Work item -> Given the listing below, write out exactly the lines starting with the line that has "-534,14 +536,14 @@" and going on through the line that has "py = fb[a + 1]", both kept.

Working data ->

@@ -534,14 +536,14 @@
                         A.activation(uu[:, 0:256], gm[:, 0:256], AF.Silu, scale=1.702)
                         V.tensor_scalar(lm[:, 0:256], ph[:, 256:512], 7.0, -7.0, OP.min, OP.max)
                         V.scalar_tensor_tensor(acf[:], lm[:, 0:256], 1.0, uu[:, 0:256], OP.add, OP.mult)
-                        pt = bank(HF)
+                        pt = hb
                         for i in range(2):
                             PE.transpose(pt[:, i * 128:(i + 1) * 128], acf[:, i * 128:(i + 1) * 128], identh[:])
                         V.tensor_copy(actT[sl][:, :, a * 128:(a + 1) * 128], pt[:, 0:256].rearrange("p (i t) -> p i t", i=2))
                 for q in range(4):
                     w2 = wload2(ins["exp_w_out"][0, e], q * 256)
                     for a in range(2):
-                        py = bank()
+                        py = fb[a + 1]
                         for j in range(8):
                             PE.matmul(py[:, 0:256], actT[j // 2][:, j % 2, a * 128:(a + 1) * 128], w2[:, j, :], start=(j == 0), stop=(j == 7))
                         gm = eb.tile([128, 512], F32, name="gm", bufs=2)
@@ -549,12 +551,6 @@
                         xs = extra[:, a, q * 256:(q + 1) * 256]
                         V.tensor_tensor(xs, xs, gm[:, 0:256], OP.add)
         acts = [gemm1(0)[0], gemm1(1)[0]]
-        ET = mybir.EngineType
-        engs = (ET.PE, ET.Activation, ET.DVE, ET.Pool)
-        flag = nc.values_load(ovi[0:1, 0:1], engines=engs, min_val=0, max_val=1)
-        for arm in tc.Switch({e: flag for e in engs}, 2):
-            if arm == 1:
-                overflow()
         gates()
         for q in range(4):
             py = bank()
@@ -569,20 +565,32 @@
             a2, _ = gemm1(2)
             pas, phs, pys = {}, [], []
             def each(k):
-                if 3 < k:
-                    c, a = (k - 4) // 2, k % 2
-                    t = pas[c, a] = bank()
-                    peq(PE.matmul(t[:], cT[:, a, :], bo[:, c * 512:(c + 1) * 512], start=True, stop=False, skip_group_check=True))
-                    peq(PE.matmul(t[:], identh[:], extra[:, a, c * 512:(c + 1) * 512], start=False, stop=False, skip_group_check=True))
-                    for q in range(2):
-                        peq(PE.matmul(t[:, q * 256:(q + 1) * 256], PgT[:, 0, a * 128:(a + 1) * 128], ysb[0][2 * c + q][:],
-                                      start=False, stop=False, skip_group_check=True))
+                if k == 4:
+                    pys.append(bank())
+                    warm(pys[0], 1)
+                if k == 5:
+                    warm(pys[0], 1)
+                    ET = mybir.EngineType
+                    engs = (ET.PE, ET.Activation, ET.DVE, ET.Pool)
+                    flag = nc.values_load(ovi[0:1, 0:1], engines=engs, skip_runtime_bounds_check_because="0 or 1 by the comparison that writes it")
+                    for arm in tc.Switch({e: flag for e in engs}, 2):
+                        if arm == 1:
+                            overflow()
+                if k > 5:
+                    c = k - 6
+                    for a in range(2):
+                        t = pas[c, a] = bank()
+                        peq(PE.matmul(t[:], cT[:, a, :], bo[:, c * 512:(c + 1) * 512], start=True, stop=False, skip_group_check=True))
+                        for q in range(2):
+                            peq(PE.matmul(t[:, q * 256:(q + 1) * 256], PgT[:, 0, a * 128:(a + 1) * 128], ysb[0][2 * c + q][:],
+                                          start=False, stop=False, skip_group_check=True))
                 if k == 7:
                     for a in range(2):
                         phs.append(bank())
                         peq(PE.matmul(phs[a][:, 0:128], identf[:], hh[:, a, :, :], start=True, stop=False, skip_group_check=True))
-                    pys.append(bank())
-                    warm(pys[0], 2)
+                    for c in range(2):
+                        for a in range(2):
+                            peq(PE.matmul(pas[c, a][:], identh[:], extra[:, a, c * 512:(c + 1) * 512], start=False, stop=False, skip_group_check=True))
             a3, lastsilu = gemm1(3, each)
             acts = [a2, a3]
...
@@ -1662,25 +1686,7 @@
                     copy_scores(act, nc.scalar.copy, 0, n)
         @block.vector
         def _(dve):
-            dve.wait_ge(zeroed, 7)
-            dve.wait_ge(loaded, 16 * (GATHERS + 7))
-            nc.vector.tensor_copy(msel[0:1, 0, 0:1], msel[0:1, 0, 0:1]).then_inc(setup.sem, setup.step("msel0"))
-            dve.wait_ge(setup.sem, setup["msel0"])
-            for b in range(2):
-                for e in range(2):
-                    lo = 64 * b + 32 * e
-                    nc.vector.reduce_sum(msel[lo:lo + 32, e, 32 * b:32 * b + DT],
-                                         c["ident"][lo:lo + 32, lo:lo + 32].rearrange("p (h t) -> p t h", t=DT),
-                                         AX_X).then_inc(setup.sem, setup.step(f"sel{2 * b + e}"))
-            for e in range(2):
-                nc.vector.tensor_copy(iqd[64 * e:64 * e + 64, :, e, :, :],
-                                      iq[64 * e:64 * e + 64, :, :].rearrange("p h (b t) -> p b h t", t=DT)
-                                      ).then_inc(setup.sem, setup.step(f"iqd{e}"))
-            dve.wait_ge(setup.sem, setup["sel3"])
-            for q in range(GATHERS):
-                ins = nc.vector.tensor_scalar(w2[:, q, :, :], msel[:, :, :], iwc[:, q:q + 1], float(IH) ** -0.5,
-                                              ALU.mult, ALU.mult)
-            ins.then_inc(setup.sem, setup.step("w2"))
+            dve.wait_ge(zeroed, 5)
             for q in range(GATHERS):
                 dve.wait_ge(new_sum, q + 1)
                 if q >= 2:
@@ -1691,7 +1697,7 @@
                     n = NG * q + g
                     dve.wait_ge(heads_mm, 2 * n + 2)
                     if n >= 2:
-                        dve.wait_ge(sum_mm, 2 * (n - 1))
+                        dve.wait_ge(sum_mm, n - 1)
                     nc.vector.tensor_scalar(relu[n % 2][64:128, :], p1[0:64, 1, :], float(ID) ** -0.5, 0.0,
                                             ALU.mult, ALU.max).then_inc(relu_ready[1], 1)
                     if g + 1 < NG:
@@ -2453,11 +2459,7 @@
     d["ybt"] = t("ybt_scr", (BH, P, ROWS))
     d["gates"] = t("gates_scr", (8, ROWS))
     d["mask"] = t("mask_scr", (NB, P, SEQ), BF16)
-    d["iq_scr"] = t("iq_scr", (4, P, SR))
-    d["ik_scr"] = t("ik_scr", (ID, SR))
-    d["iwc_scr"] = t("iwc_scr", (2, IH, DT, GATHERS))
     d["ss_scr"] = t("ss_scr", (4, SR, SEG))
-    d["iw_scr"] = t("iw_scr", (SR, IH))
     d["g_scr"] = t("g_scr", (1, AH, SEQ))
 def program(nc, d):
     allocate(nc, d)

Output of the exercise ->
@@ -534,14 +536,14 @@
                         A.activation(uu[:, 0:256], gm[:, 0:256], AF.Silu, scale=1.702)
                         V.tensor_scalar(lm[:, 0:256], ph[:, 256:512], 7.0, -7.0, OP.min, OP.max)
                         V.scalar_tensor_tensor(acf[:], lm[:, 0:256], 1.0, uu[:, 0:256], OP.add, OP.mult)
-                        pt = bank(HF)
+                        pt = hb
                         for i in range(2):
                             PE.transpose(pt[:, i * 128:(i + 1) * 128], acf[:, i * 128:(i + 1) * 128], identh[:])
                         V.tensor_copy(actT[sl][:, :, a * 128:(a + 1) * 128], pt[:, 0:256].rearrange("p (i t) -> p i t", i=2))
                 for q in range(4):
                     w2 = wload2(ins["exp_w_out"][0, e], q * 256)
                     for a in range(2):
-                        py = bank()
+                        py = fb[a + 1]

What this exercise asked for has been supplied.